§ Exercise: Each line below must be written out exactly as shown.

§ Provided information:
───

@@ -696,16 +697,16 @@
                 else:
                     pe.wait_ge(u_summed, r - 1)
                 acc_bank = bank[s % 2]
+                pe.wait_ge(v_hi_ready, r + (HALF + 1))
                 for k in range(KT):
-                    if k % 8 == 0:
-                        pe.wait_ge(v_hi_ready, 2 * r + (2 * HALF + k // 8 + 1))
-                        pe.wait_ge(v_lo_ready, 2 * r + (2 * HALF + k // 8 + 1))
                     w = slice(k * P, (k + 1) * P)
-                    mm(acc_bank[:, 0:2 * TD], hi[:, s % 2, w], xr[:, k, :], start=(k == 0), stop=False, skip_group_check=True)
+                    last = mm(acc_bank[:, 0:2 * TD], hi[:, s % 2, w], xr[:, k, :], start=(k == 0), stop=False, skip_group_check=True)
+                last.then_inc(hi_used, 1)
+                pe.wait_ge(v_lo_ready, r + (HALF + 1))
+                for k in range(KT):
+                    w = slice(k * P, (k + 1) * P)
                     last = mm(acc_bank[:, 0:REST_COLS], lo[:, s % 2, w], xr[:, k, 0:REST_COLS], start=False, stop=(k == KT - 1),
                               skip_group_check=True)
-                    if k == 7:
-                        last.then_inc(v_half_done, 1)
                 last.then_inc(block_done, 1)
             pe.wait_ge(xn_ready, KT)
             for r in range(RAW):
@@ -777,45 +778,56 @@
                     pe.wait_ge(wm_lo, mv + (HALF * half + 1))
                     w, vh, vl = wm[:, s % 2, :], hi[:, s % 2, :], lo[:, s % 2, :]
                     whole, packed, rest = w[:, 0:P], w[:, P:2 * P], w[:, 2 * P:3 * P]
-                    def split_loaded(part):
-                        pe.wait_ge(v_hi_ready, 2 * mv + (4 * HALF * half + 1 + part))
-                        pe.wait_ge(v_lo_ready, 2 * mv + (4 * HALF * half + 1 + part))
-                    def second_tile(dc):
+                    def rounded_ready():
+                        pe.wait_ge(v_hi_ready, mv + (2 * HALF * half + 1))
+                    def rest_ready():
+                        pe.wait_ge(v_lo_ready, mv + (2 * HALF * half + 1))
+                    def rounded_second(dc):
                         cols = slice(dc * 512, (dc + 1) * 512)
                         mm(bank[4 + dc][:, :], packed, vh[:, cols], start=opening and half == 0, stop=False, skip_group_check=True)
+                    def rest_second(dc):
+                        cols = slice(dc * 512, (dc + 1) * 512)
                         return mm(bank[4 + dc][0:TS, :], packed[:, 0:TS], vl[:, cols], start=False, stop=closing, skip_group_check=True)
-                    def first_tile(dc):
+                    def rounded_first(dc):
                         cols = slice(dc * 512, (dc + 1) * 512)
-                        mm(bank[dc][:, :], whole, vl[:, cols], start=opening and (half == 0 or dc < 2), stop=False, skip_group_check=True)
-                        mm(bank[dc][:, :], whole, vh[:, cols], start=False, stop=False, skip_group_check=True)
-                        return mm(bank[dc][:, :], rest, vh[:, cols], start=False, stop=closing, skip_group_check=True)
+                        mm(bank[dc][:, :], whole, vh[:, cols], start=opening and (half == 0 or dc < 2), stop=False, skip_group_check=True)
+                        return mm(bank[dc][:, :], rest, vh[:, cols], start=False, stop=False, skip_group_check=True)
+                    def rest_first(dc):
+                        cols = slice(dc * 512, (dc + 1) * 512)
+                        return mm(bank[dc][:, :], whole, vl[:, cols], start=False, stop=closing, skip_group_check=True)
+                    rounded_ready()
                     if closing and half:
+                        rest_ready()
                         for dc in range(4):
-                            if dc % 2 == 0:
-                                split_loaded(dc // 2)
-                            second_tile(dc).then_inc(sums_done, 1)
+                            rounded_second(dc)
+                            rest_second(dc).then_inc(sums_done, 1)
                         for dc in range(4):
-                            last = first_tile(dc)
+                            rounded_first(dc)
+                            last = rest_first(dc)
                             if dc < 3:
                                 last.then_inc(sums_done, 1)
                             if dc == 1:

───

§ Solved exercise:
@@ -696,16 +697,16 @@
                 else:
                     pe.wait_ge(u_summed, r - 1)
                 acc_bank = bank[s % 2]
+                pe.wait_ge(v_hi_ready, r + (HALF + 1))
                 for k in range(KT):
-                    if k % 8 == 0:
-                        pe.wait_ge(v_hi_ready, 2 * r + (2 * HALF + k // 8 + 1))
-                        pe.wait_ge(v_lo_ready, 2 * r + (2 * HALF + k // 8 + 1))
                     w = slice(k * P, (k + 1) * P)
-                    mm(acc_bank[:, 0:2 * TD], hi[:, s % 2, w], xr[:, k, :], start=(k == 0), stop=False, skip_group_check=True)
+                    last = mm(acc_bank[:, 0:2 * TD], hi[:, s % 2, w], xr[:, k, :], start=(k == 0), stop=False, skip_group_check=True)
+                last.then_inc(hi_used, 1)
+                pe.wait_ge(v_lo_ready, r + (HALF + 1))
+                for k in range(KT):
+                    w = slice(k * P, (k + 1) * P)
                     last = mm(acc_bank[:, 0:REST_COLS], lo[:, s % 2, w], xr[:, k, 0:REST_COLS], start=False, stop=(k == KT - 1),
                               skip_group_check=True)
-                    if k == 7:
-                        last.then_inc(v_half_done, 1)
                 last.then_inc(block_done, 1)
             pe.wait_ge(xn_ready, KT)
             for r in range(RAW):
@@ -777,45 +778,56 @@
                     pe.wait_ge(wm_lo, mv + (HALF * half + 1))
                     w, vh, vl = wm[:, s % 2, :], hi[:, s % 2, :], lo[:, s % 2, :]
                     whole, packed, rest = w[:, 0:P], w[:, P:2 * P], w[:, 2 * P:3 * P]
-                    def split_loaded(part):
-                        pe.wait_ge(v_hi_ready, 2 * mv + (4 * HALF * half + 1 + part))
-                        pe.wait_ge(v_lo_ready, 2 * mv + (4 * HALF * half + 1 + part))
-                    def second_tile(dc):
+                    def rounded_ready():
+                        pe.wait_ge(v_hi_ready, mv + (2 * HALF * half + 1))
+                    def rest_ready():
+                        pe.wait_ge(v_lo_ready, mv + (2 * HALF * half + 1))
+                    def rounded_second(dc):
                         cols = slice(dc * 512, (dc + 1) * 512)
                         mm(bank[4 + dc][:, :], packed, vh[:, cols], start=opening and half == 0, stop=False, skip_group_check=True)
+                    def rest_second(dc):
+                        cols = slice(dc * 512, (dc + 1) * 512)
                         return mm(bank[4 + dc][0:TS, :], packed[:, 0:TS], vl[:, cols], start=False, stop=closing, skip_group_check=True)
-                    def first_tile(dc):
+                    def rounded_first(dc):
                         cols = slice(dc * 512, (dc + 1) * 512)
-                        mm(bank[dc][:, :], whole, vl[:, cols], start=opening and (half == 0 or dc < 2), stop=False, skip_group_check=True)
-                        mm(bank[dc][:, :], whole, vh[:, cols], start=False, stop=False, skip_group_check=True)
-                        return mm(bank[dc][:, :], rest, vh[:, cols], start=False, stop=closing, skip_group_check=True)
+                        mm(bank[dc][:, :], whole, vh[:, cols], start=opening and (half == 0 or dc < 2), stop=False, skip_group_check=True)
+                        return mm(bank[dc][:, :], rest, vh[:, cols], start=False, stop=False, skip_group_check=True)
+                    def rest_first(dc):
+                        cols = slice(dc * 512, (dc + 1) * 512)
+                        return mm(bank[dc][:, :], whole, vl[:, cols], start=False, stop=closing, skip_group_check=True)
+                    rounded_ready()
                     if closing and half:
+                        rest_ready()
                         for dc in range(4):
-                            if dc % 2 == 0:
-                                split_loaded(dc // 2)
-                            second_tile(dc).then_inc(sums_done, 1)
+                            rounded_second(dc)
+                            rest_second(dc).then_inc(sums_done, 1)
                         for dc in range(4):
-                            last = first_tile(dc)
+                            rounded_first(dc)
+                            last = rest_first(dc)
                             if dc < 3:
                                 last.then_inc(sums_done, 1)
                             if dc == 1:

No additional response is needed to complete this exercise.